DATASET RECORDS below:
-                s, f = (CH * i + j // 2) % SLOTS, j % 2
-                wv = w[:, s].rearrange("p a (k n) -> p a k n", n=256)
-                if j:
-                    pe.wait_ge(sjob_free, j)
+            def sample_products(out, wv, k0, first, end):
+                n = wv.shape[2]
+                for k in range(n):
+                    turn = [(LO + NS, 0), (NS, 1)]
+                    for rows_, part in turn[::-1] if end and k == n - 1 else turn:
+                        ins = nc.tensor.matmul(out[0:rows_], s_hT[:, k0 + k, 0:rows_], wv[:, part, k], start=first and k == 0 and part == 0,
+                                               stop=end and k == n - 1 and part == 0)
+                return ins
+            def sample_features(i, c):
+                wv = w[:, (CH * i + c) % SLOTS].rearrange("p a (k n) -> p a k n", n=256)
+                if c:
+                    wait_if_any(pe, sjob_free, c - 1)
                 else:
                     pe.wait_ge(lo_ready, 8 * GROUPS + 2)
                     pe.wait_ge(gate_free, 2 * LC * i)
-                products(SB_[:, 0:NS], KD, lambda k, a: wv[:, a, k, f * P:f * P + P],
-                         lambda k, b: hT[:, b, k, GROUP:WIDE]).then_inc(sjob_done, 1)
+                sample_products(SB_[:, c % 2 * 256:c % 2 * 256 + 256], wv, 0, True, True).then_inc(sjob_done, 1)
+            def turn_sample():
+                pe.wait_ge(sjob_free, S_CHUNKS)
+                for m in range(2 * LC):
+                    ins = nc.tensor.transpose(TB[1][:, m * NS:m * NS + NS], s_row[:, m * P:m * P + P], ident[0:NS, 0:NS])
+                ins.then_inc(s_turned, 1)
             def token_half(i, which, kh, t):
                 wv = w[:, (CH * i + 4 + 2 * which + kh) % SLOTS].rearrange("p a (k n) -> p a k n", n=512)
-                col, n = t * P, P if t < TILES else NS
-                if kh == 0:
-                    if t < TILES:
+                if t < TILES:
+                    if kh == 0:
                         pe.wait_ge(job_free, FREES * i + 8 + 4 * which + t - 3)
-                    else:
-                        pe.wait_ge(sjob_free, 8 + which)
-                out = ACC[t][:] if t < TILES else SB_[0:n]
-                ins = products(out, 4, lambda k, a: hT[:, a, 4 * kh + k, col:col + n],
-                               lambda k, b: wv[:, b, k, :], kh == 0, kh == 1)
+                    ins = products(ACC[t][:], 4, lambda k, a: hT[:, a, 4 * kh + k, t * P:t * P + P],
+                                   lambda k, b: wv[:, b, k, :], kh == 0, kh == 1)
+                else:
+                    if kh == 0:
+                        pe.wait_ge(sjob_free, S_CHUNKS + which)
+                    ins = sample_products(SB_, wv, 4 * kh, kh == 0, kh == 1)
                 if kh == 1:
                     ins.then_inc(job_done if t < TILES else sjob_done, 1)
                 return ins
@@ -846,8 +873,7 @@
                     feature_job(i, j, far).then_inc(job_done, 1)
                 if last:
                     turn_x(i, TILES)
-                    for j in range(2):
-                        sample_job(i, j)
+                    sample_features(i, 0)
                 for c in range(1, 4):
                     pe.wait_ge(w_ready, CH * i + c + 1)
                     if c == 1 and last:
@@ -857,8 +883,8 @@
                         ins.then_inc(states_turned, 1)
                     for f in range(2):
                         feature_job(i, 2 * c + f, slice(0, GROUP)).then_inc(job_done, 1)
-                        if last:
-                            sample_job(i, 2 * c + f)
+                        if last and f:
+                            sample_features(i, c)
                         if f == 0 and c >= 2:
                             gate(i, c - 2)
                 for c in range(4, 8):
End of DATASET RECORDS.
Each line from the one containing "-857,8 +883,8 @@" through the final line of the listing above should be returned exactly; return nothing else.

@@ -857,8 +883,8 @@
                         ins.then_inc(states_turned, 1)
                     for f in range(2):
                         feature_job(i, 2 * c + f, slice(0, GROUP)).then_inc(job_done, 1)
-                        if last:
-                            sample_job(i, 2 * c + f)
+                        if last and f:
+                            sample_features(i, c)
                         if f == 0 and c >= 2:
                             gate(i, c - 2)
                 for c in range(4, 8):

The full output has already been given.